--- What you should do ---
Which lines of the entries contain the string "steps"? Please find them and copy them.

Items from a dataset
----
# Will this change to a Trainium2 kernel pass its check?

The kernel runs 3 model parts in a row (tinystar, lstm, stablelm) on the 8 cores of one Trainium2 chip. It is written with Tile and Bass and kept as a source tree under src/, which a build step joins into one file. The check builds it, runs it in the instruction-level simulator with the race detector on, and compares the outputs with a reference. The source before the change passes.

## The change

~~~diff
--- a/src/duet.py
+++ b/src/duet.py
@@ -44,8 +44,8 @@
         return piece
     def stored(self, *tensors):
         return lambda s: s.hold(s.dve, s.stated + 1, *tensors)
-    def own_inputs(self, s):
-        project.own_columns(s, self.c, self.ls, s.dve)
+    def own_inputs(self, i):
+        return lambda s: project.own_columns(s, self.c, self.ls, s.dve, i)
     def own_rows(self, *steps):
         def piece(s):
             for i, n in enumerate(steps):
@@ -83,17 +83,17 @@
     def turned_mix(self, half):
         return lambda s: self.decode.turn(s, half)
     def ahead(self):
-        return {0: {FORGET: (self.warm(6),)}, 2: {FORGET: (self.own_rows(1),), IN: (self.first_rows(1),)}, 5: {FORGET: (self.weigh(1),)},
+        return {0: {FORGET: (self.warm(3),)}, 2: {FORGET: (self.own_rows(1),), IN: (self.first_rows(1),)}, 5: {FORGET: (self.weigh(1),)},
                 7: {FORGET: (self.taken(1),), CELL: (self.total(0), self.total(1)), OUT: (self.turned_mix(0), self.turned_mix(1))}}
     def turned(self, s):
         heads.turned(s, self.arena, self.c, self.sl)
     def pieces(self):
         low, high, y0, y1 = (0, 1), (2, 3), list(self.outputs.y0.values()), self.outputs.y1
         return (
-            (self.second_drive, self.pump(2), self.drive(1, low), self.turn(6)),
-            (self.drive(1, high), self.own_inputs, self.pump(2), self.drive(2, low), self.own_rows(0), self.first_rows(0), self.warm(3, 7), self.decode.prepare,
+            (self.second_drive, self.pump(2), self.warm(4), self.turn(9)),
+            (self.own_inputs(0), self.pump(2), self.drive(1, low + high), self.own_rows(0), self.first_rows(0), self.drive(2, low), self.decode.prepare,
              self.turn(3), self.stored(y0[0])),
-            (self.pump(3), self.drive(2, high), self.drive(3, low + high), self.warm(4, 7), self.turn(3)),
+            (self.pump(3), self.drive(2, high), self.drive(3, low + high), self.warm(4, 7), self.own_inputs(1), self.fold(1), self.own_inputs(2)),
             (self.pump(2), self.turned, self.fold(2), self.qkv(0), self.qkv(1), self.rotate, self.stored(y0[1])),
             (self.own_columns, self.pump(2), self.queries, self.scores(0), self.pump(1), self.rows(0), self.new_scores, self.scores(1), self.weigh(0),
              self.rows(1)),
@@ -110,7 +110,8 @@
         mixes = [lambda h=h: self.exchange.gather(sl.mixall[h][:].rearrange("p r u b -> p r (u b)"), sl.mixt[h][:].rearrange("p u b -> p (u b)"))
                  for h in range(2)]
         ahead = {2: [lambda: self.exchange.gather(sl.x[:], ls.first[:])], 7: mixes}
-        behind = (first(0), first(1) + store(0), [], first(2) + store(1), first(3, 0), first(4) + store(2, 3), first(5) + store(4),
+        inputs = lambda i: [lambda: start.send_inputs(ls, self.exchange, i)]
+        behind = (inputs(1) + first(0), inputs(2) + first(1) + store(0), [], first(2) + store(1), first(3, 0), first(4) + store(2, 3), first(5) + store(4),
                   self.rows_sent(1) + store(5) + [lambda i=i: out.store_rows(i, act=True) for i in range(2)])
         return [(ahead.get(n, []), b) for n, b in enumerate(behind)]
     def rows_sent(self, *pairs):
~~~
----
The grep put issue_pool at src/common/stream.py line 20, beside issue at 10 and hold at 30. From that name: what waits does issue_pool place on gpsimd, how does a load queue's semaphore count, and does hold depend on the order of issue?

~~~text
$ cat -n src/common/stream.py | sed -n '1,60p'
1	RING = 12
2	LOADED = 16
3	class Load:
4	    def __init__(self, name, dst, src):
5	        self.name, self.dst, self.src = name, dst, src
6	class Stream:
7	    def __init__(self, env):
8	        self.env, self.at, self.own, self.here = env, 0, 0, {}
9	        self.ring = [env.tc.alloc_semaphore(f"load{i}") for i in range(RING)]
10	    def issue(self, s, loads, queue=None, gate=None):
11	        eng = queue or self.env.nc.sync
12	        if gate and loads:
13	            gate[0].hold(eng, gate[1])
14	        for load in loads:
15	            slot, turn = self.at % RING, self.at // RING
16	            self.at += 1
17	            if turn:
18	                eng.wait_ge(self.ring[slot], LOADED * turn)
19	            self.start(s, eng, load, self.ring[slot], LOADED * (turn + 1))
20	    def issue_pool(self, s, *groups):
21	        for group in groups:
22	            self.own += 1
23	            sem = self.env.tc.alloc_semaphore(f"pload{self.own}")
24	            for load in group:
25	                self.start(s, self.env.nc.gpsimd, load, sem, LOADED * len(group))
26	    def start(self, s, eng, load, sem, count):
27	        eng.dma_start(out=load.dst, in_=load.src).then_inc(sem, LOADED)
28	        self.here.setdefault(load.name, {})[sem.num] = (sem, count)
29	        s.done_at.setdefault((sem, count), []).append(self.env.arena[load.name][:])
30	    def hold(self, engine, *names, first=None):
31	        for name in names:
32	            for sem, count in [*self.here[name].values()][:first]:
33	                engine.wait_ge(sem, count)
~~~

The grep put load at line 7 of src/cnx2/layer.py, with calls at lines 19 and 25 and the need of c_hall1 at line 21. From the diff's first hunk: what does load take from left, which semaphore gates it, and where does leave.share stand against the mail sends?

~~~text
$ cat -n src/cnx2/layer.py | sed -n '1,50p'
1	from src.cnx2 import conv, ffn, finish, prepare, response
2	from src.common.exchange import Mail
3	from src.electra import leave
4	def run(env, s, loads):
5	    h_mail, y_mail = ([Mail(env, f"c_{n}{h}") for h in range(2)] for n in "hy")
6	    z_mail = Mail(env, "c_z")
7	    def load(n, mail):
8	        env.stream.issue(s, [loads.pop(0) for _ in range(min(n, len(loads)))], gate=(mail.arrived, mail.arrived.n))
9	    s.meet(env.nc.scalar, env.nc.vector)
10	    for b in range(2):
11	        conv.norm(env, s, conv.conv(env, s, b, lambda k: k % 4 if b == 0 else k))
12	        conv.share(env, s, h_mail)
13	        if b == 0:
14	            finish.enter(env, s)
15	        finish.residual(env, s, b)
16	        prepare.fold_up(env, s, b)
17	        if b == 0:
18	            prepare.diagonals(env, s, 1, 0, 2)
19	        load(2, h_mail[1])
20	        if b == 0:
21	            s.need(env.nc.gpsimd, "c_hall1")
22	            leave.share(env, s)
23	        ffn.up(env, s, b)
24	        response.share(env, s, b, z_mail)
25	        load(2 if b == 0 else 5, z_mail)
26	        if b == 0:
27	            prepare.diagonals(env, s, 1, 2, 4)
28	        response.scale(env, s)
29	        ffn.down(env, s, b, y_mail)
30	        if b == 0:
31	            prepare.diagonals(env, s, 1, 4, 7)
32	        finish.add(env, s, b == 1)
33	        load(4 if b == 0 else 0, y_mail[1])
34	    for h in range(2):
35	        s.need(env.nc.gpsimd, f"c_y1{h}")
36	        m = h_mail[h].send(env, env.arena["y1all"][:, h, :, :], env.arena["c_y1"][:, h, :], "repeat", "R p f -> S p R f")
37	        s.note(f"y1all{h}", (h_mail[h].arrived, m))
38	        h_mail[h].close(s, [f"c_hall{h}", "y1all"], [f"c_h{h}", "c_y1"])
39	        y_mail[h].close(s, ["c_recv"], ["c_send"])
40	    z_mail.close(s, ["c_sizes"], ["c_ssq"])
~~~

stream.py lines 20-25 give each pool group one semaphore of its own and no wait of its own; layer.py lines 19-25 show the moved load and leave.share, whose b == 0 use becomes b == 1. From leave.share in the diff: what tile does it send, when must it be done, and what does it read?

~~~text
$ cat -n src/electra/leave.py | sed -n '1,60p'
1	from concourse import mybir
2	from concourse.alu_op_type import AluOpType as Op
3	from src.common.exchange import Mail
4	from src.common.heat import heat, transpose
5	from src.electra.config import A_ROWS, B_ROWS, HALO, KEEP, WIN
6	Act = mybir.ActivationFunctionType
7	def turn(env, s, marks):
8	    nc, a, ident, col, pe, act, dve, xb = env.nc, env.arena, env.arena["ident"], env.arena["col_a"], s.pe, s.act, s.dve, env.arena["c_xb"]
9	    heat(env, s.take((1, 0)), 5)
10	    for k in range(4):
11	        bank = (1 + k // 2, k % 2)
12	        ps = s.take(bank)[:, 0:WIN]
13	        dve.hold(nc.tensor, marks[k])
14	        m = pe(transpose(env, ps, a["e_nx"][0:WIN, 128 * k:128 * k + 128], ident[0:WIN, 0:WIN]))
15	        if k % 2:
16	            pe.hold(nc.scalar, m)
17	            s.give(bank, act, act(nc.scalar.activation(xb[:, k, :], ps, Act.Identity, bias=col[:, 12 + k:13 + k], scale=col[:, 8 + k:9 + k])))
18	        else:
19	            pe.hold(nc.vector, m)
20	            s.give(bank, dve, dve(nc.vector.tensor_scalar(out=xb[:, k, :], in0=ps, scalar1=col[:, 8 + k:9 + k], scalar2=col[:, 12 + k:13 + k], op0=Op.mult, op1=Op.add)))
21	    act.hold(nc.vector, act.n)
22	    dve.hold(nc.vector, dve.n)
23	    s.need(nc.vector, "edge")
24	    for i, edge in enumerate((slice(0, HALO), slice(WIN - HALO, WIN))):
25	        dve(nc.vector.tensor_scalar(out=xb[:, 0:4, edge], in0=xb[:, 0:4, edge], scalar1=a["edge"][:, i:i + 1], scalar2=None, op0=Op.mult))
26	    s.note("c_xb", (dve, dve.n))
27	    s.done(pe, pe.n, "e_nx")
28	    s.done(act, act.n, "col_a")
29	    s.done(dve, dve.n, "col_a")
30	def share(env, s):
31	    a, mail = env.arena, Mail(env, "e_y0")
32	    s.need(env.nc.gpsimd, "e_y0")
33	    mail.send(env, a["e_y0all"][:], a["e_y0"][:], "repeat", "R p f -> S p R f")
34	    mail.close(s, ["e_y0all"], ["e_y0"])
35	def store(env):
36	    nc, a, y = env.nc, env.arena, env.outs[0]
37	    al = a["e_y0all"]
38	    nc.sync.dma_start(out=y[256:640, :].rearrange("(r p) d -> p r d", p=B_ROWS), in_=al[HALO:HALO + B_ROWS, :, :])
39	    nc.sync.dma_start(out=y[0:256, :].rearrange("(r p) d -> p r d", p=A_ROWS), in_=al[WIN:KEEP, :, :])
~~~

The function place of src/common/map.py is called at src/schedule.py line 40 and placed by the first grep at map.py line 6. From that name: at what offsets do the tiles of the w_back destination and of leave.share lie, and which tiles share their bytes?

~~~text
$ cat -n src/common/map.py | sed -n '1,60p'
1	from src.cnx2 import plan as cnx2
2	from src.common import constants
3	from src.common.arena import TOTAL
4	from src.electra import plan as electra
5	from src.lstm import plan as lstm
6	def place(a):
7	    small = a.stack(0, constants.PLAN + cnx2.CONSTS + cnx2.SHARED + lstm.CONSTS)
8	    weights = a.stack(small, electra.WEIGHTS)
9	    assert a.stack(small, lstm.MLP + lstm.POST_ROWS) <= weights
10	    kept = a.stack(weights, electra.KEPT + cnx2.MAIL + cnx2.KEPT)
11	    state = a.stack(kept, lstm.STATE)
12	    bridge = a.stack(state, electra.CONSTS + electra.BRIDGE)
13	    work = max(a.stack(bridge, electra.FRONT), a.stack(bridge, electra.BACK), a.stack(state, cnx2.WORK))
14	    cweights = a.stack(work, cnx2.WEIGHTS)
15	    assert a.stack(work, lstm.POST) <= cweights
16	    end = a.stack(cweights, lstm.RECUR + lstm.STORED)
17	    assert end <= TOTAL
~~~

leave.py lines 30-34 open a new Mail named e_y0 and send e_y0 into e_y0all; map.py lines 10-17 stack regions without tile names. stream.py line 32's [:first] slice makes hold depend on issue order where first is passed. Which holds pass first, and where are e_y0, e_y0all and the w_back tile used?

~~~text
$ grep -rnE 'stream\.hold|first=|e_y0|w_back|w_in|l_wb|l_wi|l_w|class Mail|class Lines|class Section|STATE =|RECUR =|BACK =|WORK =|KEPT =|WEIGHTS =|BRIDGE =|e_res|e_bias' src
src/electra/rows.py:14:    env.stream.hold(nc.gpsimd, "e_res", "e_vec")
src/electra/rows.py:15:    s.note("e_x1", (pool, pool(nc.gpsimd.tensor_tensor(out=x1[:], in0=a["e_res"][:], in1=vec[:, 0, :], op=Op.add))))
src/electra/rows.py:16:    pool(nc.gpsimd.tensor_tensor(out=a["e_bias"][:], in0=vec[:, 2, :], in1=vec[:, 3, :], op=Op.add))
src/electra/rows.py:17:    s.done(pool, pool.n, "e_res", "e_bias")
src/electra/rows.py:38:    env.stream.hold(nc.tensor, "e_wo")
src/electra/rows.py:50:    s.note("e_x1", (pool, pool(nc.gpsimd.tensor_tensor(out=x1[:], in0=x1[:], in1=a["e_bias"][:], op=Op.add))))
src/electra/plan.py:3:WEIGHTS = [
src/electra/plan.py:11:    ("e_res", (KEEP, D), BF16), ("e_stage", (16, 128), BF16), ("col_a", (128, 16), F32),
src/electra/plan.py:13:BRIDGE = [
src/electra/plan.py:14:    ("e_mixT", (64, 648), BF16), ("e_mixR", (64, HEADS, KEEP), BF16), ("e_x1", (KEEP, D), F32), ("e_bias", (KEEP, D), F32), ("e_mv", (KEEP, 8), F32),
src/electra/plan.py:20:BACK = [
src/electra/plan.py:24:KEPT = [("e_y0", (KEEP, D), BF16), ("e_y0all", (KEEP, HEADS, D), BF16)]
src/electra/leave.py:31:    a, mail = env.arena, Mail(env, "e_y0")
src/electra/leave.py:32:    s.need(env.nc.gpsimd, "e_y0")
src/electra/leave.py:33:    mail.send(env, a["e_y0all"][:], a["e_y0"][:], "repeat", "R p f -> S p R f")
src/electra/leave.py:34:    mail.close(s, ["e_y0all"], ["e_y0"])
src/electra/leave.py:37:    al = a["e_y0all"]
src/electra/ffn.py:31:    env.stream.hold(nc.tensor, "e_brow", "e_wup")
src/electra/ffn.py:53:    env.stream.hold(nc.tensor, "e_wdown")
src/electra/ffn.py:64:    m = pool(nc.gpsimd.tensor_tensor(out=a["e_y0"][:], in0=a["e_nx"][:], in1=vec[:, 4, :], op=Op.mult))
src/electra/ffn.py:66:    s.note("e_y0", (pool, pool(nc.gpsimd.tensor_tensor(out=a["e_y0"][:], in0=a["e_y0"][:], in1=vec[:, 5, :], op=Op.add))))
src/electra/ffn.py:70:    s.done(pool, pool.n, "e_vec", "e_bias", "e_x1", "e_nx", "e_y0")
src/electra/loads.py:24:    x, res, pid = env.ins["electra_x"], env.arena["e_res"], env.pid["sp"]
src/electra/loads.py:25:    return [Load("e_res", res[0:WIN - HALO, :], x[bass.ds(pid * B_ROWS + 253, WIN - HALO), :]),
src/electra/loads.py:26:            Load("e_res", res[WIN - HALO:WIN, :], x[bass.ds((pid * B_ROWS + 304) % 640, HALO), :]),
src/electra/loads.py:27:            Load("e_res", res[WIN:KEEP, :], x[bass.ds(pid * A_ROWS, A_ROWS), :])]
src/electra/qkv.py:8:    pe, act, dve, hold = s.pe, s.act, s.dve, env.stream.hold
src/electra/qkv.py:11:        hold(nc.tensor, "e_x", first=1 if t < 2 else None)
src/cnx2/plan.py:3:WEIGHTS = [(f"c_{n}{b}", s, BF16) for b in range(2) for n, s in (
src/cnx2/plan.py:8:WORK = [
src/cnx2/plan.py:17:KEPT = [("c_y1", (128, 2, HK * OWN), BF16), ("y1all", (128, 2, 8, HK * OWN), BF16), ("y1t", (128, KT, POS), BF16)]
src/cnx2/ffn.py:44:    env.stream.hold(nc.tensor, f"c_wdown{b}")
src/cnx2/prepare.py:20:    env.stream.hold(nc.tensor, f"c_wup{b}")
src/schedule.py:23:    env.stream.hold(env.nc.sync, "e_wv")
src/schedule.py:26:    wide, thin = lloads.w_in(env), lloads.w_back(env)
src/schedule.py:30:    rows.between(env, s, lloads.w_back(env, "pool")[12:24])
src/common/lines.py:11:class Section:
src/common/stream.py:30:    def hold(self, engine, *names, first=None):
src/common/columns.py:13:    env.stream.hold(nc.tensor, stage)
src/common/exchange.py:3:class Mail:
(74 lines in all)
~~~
----
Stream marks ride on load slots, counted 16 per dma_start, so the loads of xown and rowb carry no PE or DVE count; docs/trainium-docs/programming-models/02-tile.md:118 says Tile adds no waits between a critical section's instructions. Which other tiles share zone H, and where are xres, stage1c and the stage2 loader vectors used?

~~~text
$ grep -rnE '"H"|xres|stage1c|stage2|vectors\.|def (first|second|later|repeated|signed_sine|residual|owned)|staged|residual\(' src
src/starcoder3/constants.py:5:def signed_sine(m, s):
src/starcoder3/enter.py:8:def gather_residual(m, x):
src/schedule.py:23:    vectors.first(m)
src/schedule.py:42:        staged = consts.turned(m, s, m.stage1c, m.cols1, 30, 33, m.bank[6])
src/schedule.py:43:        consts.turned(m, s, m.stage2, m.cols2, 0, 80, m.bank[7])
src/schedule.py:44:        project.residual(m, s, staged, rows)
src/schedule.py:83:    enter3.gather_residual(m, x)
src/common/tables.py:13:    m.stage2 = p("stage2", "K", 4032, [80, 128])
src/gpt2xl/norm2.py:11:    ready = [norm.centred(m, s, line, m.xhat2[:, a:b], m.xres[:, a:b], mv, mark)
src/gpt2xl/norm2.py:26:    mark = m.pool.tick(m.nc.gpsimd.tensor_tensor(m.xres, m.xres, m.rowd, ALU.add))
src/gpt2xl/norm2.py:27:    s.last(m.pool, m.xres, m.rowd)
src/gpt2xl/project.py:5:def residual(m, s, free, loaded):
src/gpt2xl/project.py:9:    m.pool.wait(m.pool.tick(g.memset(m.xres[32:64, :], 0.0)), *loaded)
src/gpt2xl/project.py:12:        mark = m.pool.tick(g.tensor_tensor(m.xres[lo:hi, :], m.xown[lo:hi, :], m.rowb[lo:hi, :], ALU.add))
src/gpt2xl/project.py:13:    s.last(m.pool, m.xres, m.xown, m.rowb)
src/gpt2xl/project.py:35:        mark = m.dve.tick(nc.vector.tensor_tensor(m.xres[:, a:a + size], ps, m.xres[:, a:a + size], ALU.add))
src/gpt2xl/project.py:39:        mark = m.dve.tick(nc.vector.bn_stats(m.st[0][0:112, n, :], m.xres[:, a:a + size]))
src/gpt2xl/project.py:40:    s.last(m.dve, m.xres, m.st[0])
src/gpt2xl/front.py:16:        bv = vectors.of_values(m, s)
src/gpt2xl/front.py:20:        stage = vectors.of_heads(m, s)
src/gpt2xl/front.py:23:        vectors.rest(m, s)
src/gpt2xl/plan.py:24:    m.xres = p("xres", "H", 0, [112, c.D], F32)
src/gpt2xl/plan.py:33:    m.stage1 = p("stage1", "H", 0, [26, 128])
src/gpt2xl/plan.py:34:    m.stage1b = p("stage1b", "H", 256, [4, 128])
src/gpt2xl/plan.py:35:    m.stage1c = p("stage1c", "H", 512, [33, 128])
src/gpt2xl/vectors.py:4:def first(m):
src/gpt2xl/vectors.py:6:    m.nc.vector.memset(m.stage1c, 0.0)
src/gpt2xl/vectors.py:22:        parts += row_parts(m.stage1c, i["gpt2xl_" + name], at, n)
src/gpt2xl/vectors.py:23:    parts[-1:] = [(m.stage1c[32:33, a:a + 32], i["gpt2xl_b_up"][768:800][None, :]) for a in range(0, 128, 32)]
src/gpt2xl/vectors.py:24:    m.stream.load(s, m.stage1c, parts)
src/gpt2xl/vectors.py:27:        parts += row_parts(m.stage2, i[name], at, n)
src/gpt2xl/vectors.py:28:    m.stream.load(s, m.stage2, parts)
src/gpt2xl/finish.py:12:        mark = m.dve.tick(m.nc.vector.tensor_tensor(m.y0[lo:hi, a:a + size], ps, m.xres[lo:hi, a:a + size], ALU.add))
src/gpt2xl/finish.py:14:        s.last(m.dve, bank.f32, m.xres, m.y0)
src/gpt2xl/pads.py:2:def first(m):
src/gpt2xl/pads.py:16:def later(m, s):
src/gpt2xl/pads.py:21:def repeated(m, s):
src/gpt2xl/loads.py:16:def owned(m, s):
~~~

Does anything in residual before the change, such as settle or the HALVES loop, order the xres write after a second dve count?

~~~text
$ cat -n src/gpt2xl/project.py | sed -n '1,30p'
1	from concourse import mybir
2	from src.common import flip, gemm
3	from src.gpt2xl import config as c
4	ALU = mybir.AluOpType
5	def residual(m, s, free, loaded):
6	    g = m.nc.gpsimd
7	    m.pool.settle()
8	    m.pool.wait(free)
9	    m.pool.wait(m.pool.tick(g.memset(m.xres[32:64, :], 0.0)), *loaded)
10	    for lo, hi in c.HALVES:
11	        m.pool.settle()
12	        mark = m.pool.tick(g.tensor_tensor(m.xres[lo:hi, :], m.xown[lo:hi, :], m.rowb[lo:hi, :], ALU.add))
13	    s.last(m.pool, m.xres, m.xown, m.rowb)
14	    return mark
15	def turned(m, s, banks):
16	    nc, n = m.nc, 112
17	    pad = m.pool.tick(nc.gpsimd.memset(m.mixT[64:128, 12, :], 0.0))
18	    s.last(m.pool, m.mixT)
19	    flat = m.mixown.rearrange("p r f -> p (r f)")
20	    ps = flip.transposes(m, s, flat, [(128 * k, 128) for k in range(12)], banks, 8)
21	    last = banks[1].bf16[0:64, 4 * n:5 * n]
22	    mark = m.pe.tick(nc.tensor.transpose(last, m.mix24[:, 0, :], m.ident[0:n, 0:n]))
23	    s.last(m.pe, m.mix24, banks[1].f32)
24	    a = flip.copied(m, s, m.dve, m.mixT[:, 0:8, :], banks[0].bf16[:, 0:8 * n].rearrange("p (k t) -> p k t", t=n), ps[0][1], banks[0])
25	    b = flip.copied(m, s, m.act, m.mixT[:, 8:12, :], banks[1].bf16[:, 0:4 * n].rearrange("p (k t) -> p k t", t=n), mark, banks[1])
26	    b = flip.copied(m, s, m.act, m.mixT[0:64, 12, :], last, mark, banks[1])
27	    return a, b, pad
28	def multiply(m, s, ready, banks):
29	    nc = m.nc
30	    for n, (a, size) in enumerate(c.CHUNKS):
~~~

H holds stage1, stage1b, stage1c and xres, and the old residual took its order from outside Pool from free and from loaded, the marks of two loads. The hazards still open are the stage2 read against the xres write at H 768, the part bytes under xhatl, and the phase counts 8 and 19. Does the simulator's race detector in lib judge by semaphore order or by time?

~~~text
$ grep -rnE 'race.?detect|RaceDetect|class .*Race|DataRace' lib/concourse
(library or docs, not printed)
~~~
----
--- Expected answer ---
     def own_rows(self, *steps):
             for i, n in enumerate(steps):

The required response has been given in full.